> **Work instruction**: Extract all lines that hold "busy" from the records below.

> **Source data**:

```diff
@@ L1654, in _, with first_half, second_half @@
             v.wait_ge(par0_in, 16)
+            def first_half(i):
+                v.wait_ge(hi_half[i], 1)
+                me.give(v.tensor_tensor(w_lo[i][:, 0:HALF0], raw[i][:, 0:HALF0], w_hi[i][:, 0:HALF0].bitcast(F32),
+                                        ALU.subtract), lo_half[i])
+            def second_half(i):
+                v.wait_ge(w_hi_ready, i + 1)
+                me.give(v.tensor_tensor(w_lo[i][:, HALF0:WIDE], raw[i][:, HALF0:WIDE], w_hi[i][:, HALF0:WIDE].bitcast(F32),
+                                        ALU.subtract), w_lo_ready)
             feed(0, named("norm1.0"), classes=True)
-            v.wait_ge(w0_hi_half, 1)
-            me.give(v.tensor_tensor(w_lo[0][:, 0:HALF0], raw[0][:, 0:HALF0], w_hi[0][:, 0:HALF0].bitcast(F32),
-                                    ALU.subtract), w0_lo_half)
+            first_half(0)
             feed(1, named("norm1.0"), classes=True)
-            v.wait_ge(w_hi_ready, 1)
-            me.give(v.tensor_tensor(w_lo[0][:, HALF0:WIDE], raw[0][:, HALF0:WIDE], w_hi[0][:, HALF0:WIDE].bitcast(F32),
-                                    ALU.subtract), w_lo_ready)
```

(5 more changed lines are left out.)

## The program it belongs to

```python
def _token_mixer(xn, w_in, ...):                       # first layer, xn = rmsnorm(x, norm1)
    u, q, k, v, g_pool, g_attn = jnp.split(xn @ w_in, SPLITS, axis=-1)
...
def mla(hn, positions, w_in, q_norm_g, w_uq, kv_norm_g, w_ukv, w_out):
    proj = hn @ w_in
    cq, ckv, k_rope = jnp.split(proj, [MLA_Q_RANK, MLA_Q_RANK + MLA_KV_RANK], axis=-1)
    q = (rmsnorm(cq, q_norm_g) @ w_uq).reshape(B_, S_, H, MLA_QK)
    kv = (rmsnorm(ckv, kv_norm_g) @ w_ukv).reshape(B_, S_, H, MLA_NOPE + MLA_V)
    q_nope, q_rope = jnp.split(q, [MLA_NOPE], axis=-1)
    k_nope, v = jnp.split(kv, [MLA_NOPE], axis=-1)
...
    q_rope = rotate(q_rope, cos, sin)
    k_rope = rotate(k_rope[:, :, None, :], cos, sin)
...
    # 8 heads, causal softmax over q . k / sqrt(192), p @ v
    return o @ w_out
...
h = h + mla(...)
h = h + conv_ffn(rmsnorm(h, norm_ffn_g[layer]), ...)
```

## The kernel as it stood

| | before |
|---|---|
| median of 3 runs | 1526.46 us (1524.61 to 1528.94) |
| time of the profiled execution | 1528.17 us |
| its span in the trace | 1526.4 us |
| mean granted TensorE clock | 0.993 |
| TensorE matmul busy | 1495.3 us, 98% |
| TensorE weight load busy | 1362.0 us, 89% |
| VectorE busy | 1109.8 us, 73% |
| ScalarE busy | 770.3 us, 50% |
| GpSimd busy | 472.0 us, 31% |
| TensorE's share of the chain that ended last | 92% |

> **Solution to the problem**:
| TensorE matmul busy | 1495.3 us, 98% |
| TensorE weight load busy | 1362.0 us, 89% |
| VectorE busy | 1109.8 us, 73% |
| ScalarE busy | 770.3 us, 50% |
| GpSimd busy | 472.0 us, 31% |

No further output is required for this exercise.